# Given data
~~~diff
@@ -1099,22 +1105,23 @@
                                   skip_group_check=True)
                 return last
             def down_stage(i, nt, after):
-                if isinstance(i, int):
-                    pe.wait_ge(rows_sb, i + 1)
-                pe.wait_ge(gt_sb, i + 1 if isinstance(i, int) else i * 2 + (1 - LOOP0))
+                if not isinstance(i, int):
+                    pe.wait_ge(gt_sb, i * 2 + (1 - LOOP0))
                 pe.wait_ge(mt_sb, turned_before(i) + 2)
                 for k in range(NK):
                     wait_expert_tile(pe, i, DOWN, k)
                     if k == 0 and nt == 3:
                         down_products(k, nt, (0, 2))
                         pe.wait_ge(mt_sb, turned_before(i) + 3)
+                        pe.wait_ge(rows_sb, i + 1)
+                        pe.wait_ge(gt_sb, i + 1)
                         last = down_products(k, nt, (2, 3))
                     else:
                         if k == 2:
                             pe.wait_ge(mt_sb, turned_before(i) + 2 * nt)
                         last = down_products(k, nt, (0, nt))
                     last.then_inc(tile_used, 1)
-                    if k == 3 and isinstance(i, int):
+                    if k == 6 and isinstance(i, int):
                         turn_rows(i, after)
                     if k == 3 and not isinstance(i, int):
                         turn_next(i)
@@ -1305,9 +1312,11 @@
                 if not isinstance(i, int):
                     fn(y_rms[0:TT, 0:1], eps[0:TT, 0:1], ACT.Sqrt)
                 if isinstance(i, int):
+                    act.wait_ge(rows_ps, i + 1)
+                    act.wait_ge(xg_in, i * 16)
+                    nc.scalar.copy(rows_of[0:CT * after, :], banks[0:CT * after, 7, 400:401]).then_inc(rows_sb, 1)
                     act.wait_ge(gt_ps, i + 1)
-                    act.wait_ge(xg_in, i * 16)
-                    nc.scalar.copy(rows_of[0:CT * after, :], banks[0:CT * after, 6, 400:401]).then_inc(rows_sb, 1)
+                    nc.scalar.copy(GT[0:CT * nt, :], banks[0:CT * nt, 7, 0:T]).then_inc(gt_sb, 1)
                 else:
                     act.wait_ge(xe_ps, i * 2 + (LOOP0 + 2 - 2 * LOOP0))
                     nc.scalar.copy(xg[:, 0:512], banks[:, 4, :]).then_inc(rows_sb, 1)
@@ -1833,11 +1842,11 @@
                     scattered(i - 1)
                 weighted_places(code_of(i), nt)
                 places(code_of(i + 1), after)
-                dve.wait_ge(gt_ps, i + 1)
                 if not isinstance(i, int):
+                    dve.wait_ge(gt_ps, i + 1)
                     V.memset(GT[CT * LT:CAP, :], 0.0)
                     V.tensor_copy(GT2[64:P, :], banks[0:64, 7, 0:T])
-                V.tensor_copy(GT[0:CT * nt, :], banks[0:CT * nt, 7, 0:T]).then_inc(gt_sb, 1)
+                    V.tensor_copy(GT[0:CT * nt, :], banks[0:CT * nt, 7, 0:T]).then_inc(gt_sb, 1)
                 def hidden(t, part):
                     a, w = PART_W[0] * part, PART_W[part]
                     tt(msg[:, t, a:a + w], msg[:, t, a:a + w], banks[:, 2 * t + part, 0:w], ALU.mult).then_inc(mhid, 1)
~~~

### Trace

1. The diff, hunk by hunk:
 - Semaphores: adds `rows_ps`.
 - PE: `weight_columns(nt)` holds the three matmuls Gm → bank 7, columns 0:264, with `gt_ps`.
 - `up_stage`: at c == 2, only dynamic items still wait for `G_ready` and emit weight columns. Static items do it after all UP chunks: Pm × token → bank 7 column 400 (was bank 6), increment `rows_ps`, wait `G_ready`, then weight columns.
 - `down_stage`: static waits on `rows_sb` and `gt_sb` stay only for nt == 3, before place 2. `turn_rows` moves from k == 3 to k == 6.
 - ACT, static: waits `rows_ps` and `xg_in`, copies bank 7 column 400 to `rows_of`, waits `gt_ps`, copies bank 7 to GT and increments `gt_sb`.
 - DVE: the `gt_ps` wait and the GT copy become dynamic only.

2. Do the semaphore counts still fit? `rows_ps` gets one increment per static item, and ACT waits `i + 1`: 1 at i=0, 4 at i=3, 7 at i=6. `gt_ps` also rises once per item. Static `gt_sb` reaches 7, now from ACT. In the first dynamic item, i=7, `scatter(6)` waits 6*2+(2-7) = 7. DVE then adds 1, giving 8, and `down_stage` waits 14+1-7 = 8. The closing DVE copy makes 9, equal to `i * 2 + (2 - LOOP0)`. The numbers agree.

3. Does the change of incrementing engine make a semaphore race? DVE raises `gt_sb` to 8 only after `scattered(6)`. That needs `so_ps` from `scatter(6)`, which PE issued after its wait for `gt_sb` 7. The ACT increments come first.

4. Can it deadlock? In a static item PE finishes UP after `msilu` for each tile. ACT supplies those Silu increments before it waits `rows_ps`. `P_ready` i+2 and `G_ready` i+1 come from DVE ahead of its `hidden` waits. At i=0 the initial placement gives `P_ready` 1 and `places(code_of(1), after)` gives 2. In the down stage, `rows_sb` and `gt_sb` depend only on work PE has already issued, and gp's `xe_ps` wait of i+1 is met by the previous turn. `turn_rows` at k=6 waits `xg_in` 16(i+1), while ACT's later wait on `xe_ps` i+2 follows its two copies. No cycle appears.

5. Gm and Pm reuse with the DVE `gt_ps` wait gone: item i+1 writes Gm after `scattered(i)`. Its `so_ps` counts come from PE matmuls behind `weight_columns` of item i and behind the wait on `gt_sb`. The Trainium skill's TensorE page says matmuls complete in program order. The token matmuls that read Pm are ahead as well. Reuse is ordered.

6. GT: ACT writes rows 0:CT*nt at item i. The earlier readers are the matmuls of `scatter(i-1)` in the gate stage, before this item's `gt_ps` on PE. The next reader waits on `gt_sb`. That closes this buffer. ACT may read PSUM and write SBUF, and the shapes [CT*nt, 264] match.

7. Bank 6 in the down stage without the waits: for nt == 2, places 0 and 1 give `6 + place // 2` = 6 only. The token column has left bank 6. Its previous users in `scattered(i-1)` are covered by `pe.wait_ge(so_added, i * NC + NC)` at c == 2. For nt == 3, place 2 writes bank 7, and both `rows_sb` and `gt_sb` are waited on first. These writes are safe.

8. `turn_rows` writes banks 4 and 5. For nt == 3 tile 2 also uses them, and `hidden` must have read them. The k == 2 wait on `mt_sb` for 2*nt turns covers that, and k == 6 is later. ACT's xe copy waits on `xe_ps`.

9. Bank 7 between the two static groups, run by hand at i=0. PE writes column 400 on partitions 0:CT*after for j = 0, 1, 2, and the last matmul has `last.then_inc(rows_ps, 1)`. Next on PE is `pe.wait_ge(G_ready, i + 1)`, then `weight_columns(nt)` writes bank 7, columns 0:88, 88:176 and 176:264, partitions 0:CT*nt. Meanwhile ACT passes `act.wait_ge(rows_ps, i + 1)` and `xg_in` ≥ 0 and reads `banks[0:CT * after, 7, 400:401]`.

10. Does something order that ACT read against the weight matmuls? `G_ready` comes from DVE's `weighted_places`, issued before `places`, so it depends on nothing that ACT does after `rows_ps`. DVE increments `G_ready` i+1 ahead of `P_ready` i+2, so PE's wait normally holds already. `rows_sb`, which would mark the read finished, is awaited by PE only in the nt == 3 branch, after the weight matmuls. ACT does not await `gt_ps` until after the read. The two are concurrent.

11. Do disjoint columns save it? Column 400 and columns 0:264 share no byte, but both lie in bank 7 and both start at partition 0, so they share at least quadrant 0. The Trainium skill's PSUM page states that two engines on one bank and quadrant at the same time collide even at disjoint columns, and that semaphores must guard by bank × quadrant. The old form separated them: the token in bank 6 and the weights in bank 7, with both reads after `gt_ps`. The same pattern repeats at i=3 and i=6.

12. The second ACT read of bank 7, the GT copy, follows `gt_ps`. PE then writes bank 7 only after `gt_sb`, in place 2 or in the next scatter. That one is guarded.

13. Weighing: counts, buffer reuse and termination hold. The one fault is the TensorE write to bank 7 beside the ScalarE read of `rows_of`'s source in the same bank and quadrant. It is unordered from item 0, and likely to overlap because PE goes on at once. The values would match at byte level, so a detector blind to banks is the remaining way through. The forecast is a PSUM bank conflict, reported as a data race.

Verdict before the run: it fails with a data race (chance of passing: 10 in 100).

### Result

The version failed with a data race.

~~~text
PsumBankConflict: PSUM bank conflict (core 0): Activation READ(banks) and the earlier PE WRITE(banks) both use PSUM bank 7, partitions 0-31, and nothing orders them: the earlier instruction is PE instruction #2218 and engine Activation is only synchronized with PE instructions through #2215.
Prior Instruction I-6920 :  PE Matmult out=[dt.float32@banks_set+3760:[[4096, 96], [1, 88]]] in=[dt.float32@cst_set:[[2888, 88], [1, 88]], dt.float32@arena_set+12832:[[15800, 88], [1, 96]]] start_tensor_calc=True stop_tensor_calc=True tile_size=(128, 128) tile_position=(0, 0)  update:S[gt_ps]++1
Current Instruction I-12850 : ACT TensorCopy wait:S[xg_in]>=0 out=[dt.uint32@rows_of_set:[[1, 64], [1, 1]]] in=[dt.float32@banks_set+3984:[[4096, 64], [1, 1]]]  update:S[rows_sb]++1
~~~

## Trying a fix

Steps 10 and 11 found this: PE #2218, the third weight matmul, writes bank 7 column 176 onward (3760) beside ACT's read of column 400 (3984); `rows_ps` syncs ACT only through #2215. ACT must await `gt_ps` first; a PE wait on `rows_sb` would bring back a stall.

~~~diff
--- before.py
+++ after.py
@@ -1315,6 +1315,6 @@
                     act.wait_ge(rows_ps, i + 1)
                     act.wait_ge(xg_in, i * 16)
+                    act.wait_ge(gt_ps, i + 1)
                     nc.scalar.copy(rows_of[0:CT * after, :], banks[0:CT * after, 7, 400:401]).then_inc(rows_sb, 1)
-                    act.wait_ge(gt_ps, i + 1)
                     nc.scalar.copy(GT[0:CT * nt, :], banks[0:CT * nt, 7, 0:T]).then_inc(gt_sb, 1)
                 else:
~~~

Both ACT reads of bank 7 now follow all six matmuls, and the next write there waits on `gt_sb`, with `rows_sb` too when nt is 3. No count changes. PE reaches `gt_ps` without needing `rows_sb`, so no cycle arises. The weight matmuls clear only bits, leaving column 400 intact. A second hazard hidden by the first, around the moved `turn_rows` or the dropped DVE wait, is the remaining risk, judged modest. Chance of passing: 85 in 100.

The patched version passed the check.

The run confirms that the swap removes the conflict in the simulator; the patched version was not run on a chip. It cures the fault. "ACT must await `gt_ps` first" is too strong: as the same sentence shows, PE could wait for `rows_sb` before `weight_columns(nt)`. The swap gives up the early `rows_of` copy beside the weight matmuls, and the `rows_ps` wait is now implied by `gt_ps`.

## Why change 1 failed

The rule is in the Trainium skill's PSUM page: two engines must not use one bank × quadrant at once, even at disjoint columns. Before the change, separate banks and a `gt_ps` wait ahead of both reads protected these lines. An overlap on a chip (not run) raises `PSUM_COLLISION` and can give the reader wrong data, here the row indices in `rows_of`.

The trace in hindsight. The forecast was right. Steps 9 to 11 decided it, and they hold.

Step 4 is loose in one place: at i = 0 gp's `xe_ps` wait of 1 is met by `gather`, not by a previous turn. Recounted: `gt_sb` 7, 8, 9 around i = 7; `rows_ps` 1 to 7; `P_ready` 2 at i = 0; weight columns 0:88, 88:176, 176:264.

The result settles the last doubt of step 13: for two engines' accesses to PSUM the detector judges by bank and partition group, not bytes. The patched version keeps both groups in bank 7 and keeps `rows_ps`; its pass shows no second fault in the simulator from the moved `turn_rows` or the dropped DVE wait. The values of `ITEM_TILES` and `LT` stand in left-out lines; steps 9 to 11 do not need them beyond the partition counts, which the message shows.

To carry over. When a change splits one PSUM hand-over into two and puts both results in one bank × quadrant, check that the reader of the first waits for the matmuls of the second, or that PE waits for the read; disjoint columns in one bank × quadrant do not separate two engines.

# Activity
Report only how many lines of the listing hold the word "increments".

# Task response
4